[Records from a data source]
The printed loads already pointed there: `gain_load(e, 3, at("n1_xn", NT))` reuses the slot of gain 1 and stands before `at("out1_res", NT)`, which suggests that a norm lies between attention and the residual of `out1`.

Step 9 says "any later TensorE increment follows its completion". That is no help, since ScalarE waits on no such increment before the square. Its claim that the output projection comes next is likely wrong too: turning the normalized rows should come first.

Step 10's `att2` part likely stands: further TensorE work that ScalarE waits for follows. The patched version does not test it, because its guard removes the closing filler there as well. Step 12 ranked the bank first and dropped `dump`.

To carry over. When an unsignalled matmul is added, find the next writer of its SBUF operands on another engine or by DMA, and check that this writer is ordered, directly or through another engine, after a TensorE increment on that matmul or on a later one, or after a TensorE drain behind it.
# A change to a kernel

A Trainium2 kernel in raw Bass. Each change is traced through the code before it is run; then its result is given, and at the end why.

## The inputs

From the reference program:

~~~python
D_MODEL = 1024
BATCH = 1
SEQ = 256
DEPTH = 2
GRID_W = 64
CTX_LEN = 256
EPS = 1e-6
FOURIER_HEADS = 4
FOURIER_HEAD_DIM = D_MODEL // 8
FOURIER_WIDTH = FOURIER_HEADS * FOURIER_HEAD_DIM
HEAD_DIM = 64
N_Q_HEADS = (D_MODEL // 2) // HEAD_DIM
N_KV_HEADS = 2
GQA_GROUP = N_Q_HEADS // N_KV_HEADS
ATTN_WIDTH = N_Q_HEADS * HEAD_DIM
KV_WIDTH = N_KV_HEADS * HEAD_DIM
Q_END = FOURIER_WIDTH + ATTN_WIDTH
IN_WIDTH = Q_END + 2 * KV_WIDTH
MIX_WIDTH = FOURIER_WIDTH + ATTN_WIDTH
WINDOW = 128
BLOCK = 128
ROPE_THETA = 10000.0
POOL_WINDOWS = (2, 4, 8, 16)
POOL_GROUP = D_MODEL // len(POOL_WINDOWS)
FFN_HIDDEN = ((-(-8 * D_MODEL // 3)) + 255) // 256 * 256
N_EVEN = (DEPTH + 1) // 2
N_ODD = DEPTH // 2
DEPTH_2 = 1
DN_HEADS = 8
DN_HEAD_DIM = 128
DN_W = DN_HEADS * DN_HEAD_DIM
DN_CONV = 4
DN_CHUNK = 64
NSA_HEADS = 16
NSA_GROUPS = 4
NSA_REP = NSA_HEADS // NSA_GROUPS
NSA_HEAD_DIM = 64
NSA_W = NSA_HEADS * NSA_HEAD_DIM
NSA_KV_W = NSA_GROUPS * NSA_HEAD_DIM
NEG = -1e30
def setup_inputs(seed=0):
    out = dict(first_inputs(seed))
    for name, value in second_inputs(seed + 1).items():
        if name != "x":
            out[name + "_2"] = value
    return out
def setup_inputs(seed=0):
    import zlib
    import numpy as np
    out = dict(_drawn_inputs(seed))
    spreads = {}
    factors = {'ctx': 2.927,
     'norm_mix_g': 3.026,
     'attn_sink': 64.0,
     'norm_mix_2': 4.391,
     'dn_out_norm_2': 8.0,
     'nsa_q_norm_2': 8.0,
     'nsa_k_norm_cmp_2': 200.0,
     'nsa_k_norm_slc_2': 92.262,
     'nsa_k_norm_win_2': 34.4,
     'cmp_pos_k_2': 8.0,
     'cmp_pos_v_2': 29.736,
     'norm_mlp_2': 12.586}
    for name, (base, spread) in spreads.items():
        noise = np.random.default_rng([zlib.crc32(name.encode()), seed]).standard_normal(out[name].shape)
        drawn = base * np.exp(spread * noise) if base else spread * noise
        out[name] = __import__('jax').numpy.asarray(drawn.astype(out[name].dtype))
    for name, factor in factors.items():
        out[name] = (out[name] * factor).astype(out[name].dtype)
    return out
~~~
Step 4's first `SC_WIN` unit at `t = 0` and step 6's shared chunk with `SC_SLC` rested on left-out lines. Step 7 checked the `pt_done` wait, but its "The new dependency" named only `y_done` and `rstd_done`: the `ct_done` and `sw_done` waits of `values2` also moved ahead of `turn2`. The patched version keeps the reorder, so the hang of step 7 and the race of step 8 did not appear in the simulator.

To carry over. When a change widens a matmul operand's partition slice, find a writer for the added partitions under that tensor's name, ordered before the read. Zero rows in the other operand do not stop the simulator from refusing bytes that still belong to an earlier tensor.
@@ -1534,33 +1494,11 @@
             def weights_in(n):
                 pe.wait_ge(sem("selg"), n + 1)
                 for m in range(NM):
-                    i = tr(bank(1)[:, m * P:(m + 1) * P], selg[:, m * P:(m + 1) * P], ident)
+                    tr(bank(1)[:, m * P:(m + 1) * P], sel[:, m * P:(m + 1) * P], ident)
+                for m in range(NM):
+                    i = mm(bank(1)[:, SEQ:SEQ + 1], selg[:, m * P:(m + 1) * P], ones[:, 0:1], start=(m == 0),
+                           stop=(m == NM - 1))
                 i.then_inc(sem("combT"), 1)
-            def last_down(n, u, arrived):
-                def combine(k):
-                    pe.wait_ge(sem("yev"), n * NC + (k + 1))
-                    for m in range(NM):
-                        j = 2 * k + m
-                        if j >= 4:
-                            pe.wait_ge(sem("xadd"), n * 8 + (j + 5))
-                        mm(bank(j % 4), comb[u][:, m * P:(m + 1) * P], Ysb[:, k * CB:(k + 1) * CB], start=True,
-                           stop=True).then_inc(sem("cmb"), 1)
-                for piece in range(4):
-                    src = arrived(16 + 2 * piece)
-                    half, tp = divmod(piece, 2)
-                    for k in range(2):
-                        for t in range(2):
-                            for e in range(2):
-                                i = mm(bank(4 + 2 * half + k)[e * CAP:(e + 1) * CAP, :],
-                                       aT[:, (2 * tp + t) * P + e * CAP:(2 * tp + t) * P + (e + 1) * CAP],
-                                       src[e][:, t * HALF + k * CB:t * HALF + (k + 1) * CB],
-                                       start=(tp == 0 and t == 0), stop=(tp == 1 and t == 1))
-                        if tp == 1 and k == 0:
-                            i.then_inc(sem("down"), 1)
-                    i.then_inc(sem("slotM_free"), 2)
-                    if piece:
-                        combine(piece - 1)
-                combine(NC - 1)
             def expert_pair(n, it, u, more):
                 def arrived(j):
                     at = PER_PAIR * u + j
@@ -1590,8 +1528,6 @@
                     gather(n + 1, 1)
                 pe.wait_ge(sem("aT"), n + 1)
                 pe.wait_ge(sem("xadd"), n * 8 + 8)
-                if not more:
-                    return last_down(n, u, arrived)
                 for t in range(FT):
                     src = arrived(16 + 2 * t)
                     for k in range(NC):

-- Aim of the task --
In the entries above, copy each line that contains the string "selg".

-- Response area --
                 pe.wait_ge(sem("selg"), n + 1)
-                    i = tr(bank(1)[:, m * P:(m + 1) * P], selg[:, m * P:(m + 1) * P], ident)
+                    i = mm(bank(1)[:, SEQ:SEQ + 1], selg[:, m * P:(m + 1) * P], ones[:, 0:1], start=(m == 0),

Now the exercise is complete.